[Dataset content]
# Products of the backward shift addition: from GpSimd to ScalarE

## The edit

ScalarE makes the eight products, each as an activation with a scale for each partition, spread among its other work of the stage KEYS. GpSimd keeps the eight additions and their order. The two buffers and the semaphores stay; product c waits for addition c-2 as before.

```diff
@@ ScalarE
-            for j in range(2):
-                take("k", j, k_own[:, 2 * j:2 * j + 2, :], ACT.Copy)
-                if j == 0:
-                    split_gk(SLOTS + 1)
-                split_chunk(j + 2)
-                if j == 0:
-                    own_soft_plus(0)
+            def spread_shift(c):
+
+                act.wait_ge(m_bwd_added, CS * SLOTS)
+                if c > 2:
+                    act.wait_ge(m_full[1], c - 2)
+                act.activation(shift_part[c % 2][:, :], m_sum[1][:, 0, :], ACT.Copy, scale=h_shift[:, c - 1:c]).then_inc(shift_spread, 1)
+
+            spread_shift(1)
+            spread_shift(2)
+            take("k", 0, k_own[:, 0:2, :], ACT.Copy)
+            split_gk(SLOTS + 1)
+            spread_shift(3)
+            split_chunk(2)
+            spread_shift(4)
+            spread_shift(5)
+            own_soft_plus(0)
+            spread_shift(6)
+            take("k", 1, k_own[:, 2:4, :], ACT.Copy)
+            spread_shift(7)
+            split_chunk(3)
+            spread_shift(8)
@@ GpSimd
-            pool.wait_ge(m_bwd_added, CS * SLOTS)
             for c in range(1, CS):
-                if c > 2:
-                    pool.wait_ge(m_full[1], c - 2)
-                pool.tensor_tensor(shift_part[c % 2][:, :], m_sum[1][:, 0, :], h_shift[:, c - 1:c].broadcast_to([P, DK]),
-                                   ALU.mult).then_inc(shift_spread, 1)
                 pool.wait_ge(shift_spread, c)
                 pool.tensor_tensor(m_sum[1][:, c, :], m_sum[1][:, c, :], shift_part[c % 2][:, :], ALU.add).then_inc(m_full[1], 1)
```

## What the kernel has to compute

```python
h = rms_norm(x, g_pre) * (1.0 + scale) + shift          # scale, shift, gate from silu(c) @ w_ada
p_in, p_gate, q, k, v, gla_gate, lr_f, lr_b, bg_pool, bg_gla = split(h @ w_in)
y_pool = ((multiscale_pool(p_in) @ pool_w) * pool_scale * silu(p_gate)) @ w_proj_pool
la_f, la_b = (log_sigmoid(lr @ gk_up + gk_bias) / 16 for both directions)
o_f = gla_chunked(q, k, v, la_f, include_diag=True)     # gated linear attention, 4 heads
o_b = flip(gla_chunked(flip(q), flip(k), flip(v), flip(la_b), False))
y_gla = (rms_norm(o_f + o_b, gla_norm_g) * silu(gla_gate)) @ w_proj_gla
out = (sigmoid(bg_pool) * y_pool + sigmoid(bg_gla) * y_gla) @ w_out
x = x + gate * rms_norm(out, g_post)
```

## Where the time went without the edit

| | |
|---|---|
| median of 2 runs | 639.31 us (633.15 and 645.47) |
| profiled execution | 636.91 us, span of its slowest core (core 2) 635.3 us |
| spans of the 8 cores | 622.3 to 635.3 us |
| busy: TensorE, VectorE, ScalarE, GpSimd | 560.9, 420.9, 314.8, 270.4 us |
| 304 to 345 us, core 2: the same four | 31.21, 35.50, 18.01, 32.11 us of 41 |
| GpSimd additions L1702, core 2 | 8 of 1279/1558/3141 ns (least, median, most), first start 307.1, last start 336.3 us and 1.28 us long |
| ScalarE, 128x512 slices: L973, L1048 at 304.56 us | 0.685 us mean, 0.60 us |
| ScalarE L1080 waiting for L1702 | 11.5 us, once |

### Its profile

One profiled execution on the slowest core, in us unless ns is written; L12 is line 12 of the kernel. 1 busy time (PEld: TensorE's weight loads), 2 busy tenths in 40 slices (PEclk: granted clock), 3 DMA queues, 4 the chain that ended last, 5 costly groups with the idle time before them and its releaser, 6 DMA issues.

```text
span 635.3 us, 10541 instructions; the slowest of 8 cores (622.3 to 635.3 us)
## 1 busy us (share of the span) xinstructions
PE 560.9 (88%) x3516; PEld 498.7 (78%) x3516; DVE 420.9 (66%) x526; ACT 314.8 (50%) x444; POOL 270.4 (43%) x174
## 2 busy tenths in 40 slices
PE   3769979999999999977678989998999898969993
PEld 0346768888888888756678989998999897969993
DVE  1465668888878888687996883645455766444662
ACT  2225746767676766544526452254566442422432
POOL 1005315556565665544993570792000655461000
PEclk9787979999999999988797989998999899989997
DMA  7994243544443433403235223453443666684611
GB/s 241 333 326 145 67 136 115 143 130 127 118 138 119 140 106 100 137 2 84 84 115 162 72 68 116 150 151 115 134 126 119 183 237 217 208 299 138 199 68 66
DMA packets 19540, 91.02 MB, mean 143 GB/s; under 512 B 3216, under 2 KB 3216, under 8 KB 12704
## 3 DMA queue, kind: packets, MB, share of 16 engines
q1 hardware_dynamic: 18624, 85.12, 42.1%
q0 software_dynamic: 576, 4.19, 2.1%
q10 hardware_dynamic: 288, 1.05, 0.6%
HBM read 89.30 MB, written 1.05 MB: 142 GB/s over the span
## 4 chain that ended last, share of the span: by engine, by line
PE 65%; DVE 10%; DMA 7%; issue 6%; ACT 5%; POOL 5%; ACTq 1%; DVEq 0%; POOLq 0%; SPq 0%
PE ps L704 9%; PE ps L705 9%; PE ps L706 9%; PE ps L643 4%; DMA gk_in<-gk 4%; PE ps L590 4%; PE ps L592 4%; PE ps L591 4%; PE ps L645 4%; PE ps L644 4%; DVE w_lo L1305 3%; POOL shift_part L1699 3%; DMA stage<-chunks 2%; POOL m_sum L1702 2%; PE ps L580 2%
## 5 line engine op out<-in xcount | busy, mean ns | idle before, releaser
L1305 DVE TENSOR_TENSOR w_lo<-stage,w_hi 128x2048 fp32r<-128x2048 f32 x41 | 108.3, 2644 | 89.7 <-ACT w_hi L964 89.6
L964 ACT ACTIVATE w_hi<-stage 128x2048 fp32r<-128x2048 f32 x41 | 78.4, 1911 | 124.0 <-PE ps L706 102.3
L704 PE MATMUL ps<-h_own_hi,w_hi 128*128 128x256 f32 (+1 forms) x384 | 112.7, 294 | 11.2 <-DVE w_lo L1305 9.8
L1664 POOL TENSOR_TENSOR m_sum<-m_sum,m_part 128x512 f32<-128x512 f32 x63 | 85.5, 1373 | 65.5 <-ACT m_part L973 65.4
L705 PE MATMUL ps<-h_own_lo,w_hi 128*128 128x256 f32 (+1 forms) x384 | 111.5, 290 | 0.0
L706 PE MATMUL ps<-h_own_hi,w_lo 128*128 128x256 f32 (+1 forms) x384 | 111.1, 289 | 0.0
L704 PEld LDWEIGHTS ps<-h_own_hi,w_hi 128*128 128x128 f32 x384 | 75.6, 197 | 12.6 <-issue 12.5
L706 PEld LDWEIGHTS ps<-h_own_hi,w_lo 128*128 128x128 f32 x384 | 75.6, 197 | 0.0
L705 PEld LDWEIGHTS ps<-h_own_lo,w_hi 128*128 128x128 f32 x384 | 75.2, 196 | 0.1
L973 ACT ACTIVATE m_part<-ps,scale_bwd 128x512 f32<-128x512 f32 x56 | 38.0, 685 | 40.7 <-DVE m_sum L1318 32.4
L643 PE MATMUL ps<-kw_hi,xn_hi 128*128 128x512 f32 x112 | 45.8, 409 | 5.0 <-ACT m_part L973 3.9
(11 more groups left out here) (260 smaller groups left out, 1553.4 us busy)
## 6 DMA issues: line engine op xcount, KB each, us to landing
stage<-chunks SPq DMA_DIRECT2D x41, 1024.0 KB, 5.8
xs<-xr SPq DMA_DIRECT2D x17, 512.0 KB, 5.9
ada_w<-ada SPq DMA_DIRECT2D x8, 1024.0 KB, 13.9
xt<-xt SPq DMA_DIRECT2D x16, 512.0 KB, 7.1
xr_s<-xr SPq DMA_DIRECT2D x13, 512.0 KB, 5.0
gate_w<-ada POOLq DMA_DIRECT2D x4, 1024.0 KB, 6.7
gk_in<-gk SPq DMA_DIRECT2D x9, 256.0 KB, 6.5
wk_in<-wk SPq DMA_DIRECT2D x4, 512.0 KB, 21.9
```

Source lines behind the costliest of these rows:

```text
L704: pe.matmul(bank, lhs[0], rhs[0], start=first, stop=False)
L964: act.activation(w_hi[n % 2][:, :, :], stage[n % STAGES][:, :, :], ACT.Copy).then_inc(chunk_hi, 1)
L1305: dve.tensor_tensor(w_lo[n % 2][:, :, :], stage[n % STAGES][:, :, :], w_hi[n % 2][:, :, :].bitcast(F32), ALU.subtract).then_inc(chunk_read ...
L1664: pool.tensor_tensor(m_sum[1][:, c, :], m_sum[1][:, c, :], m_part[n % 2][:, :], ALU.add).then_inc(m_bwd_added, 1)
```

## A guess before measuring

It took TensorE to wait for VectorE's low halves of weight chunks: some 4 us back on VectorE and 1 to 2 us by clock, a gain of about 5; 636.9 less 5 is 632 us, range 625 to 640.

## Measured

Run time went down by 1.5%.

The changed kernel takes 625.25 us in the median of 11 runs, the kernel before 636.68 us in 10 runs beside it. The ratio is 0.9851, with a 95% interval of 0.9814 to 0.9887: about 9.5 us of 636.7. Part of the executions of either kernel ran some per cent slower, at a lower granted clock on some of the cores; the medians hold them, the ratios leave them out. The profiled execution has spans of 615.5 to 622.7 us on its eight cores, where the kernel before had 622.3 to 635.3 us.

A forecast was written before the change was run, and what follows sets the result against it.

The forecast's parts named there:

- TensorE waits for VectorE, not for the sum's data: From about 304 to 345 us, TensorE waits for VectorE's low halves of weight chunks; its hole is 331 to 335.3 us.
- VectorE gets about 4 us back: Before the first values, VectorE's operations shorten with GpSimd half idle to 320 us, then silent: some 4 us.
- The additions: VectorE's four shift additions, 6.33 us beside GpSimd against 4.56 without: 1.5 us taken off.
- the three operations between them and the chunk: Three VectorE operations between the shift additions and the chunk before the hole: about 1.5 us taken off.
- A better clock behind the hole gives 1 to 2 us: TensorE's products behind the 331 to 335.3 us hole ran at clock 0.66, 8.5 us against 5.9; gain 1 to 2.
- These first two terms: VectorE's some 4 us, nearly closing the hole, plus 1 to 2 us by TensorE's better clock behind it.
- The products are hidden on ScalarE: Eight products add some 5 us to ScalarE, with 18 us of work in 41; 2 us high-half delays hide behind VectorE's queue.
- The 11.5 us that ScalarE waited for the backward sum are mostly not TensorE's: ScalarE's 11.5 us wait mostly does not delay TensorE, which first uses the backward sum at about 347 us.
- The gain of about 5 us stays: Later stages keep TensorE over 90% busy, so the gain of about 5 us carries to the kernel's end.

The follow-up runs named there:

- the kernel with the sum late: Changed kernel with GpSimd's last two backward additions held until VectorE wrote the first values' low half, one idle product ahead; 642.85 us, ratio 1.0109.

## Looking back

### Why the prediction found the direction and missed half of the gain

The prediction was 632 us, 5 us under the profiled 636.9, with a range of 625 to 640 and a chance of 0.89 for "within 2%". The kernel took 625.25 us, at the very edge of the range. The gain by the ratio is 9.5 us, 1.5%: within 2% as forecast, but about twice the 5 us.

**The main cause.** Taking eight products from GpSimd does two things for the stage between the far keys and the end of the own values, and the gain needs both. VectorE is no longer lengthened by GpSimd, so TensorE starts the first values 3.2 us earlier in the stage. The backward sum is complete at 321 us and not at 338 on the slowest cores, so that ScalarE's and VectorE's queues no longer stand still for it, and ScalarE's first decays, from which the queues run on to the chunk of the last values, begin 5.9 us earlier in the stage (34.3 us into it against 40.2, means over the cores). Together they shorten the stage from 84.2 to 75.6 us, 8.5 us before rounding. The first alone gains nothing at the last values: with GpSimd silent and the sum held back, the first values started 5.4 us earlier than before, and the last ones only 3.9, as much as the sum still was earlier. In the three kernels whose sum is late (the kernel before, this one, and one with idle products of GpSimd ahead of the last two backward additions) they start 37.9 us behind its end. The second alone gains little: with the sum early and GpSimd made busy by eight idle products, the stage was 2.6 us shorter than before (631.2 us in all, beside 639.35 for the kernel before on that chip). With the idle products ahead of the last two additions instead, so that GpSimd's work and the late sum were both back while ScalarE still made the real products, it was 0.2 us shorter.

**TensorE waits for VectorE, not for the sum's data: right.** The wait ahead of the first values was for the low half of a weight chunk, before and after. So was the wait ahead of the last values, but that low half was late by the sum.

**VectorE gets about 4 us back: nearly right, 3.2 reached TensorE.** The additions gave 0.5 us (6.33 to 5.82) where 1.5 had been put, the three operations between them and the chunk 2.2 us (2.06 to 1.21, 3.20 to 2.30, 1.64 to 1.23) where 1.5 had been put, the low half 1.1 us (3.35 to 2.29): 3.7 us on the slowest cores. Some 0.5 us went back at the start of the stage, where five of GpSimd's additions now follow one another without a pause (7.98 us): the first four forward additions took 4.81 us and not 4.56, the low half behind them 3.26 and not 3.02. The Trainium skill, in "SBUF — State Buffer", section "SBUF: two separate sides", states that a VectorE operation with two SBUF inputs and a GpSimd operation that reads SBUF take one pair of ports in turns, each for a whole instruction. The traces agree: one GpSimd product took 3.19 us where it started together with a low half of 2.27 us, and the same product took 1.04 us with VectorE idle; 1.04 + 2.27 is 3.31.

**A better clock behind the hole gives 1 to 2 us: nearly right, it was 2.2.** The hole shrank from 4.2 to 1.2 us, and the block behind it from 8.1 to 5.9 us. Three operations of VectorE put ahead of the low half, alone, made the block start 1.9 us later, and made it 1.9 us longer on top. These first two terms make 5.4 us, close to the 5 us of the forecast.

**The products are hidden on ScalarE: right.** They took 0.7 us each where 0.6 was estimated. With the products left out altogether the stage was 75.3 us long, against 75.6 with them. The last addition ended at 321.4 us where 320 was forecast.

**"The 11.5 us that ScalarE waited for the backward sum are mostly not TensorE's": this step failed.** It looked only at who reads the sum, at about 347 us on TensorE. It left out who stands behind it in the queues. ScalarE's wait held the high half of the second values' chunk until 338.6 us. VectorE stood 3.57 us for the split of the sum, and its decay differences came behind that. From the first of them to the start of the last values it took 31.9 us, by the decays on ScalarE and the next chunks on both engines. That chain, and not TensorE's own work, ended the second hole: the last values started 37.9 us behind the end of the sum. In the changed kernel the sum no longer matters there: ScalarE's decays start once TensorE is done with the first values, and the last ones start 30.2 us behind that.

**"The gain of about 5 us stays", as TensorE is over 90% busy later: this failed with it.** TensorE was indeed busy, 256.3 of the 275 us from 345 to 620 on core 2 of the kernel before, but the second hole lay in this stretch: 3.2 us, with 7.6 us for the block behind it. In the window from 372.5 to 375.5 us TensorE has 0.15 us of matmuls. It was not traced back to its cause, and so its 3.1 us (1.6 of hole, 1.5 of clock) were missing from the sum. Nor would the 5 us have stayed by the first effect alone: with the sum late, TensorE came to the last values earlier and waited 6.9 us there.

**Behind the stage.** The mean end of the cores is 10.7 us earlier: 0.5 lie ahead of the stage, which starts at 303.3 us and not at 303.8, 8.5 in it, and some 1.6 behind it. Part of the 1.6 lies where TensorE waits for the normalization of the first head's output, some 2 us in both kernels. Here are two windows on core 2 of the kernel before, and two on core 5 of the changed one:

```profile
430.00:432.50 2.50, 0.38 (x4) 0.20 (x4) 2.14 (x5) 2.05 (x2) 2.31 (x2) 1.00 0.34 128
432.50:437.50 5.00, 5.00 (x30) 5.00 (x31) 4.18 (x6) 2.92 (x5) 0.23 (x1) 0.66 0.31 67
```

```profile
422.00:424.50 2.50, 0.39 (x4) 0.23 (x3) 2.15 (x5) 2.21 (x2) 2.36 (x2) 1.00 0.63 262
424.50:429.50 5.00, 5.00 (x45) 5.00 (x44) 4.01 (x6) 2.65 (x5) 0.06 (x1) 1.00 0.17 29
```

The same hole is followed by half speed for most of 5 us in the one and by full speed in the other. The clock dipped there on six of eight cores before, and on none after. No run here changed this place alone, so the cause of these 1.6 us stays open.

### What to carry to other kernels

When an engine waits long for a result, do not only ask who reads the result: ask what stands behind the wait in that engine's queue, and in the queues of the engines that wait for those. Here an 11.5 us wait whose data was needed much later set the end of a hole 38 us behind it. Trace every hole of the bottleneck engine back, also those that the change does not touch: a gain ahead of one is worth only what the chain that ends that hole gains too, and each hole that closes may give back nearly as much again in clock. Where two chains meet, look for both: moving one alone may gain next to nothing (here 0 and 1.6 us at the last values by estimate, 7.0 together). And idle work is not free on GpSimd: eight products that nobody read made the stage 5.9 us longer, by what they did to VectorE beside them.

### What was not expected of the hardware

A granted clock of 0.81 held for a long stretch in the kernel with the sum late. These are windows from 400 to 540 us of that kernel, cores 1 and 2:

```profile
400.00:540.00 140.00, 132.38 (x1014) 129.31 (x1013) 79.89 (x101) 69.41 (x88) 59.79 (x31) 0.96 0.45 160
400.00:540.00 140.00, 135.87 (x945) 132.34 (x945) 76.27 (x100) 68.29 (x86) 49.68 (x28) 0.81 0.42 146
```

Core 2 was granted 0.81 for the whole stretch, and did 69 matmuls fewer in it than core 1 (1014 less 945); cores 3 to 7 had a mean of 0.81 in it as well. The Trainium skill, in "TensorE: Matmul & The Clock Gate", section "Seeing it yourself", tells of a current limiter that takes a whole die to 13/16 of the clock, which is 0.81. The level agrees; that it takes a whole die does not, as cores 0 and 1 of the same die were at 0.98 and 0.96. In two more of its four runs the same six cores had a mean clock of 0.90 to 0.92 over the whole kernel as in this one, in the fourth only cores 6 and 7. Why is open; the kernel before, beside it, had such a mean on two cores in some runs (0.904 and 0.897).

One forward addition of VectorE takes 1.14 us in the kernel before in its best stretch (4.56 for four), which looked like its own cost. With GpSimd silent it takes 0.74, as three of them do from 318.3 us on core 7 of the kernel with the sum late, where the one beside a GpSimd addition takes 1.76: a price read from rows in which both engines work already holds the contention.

[Task description]
Return every line of the material in which the word "releaser" is found.

[Exercise response]
One profiled execution on the slowest core, in us unless ns is written; L12 is line 12 of the kernel. 1 busy time (PEld: TensorE's weight loads), 2 busy tenths in 40 slices (PEclk: granted clock), 3 DMA queues, 4 the chain that ended last, 5 costly groups with the idle time before them and its releaser, 6 DMA issues.
## 5 line engine op out<-in xcount | busy, mean ns | idle before, releaser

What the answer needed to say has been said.